══ Task material

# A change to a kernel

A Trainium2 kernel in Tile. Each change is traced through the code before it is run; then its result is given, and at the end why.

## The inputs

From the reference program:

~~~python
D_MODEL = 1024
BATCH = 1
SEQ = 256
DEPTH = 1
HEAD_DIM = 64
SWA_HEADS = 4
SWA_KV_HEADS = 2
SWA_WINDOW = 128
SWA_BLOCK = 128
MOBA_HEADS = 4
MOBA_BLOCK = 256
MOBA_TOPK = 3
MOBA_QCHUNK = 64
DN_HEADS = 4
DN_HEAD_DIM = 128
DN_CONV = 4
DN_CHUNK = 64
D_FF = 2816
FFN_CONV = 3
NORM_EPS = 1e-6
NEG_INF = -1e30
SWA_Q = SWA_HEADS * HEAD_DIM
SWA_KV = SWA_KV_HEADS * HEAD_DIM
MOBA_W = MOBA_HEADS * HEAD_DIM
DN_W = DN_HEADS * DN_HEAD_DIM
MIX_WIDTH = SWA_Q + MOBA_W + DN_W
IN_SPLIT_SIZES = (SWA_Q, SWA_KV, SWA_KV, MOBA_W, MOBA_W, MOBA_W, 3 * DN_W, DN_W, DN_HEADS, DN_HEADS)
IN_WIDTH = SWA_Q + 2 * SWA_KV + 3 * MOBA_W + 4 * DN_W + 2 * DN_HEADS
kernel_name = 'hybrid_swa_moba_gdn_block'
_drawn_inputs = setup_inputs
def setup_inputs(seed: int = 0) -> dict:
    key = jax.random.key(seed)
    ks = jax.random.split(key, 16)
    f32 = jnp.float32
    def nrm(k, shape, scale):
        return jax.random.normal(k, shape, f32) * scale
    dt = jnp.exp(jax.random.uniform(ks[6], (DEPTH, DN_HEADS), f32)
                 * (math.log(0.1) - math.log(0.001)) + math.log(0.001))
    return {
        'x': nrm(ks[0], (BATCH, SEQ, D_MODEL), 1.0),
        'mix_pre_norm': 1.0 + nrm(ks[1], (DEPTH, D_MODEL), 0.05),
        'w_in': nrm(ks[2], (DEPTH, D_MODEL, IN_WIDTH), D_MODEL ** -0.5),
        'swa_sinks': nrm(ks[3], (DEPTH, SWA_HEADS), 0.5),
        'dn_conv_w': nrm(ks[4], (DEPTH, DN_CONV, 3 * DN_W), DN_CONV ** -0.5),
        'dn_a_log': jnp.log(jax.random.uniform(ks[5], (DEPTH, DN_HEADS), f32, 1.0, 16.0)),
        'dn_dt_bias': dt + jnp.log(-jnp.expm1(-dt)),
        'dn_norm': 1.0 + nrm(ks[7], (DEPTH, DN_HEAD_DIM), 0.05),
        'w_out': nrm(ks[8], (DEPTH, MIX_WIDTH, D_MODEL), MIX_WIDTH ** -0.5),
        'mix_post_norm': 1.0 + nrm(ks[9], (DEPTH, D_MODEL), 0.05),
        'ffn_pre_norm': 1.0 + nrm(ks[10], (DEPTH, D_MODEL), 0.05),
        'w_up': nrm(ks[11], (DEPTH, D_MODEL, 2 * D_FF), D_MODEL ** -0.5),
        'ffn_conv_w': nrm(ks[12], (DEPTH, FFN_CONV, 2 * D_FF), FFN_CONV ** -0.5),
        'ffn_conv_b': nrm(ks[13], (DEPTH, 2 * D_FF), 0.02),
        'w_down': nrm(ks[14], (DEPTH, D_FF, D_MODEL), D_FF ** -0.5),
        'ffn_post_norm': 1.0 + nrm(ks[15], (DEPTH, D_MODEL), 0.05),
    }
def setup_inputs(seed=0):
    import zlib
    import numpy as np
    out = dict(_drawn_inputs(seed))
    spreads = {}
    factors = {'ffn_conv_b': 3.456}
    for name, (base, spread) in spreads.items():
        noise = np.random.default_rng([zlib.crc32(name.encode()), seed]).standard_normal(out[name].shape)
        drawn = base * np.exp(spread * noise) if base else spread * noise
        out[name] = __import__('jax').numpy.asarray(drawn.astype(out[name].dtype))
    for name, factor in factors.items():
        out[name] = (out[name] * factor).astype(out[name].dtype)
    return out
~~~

════

The problem: For this exercise, give every entry again exactly as it appears.

Final answer:
# A change to a kernel

A Trainium2 kernel in Tile. Each change is traced through the code before it is run; then its result is given, and at the end why.

## The inputs

From the reference program:

~~~python
D_MODEL = 1024
BATCH = 1
SEQ = 256
DEPTH = 1
HEAD_DIM = 64
SWA_HEADS = 4
SWA_KV_HEADS = 2
SWA_WINDOW = 128
SWA_BLOCK = 128
MOBA_HEADS = 4
MOBA_BLOCK = 256
MOBA_TOPK = 3
MOBA_QCHUNK = 64
DN_HEADS = 4
DN_HEAD_DIM = 128
DN_CONV = 4
DN_CHUNK = 64
D_FF = 2816
FFN_CONV = 3
NORM_EPS = 1e-6
NEG_INF = -1e30
SWA_Q = SWA_HEADS * HEAD_DIM
SWA_KV = SWA_KV_HEADS * HEAD_DIM
MOBA_W = MOBA_HEADS * HEAD_DIM
DN_W = DN_HEADS * DN_HEAD_DIM
MIX_WIDTH = SWA_Q + MOBA_W + DN_W
IN_SPLIT_SIZES = (SWA_Q, SWA_KV, SWA_KV, MOBA_W, MOBA_W, MOBA_W, 3 * DN_W, DN_W, DN_HEADS, DN_HEADS)
IN_WIDTH = SWA_Q + 2 * SWA_KV + 3 * MOBA_W + 4 * DN_W + 2 * DN_HEADS
kernel_name = 'hybrid_swa_moba_gdn_block'
_drawn_inputs = setup_inputs
def setup_inputs(seed: int = 0) -> dict:
    key = jax.random.key(seed)
    ks = jax.random.split(key, 16)
    f32 = jnp.float32
    def nrm(k, shape, scale):
        return jax.random.normal(k, shape, f32) * scale
    dt = jnp.exp(jax.random.uniform(ks[6], (DEPTH, DN_HEADS), f32)
                 * (math.log(0.1) - math.log(0.001)) + math.log(0.001))
    return {
        'x': nrm(ks[0], (BATCH, SEQ, D_MODEL), 1.0),
        'mix_pre_norm': 1.0 + nrm(ks[1], (DEPTH, D_MODEL), 0.05),
        'w_in': nrm(ks[2], (DEPTH, D_MODEL, IN_WIDTH), D_MODEL ** -0.5),
        'swa_sinks': nrm(ks[3], (DEPTH, SWA_HEADS), 0.5),
        'dn_conv_w': nrm(ks[4], (DEPTH, DN_CONV, 3 * DN_W), DN_CONV ** -0.5),
        'dn_a_log': jnp.log(jax.random.uniform(ks[5], (DEPTH, DN_HEADS), f32, 1.0, 16.0)),
        'dn_dt_bias': dt + jnp.log(-jnp.expm1(-dt)),
        'dn_norm': 1.0 + nrm(ks[7], (DEPTH, DN_HEAD_DIM), 0.05),
        'w_out': nrm(ks[8], (DEPTH, MIX_WIDTH, D_MODEL), MIX_WIDTH ** -0.5),
        'mix_post_norm': 1.0 + nrm(ks[9], (DEPTH, D_MODEL), 0.05),
        'ffn_pre_norm': 1.0 + nrm(ks[10], (DEPTH, D_MODEL), 0.05),
        'w_up': nrm(ks[11], (DEPTH, D_MODEL, 2 * D_FF), D_MODEL ** -0.5),
        'ffn_conv_w': nrm(ks[12], (DEPTH, FFN_CONV, 2 * D_FF), FFN_CONV ** -0.5),
        'ffn_conv_b': nrm(ks[13], (DEPTH, 2 * D_FF), 0.02),
        'w_down': nrm(ks[14], (DEPTH, D_FF, D_MODEL), D_FF ** -0.5),
        'ffn_post_norm': 1.0 + nrm(ks[15], (DEPTH, D_MODEL), 0.05),
    }
def setup_inputs(seed=0):
    import zlib
    import numpy as np
    out = dict(_drawn_inputs(seed))
    spreads = {}
    factors = {'ffn_conv_b': 3.456}
    for name, (base, spread) in spreads.items():
        noise = np.random.default_rng([zlib.crc32(name.encode()), seed]).standard_normal(out[name].shape)
        drawn = base * np.exp(spread * noise) if base else spread * noise
        out[name] = __import__('jax').numpy.asarray(drawn.astype(out[name].dtype))
    for name, factor in factors.items():
        out[name] = (out[name] * factor).astype(out[name].dtype)
    return out
~~~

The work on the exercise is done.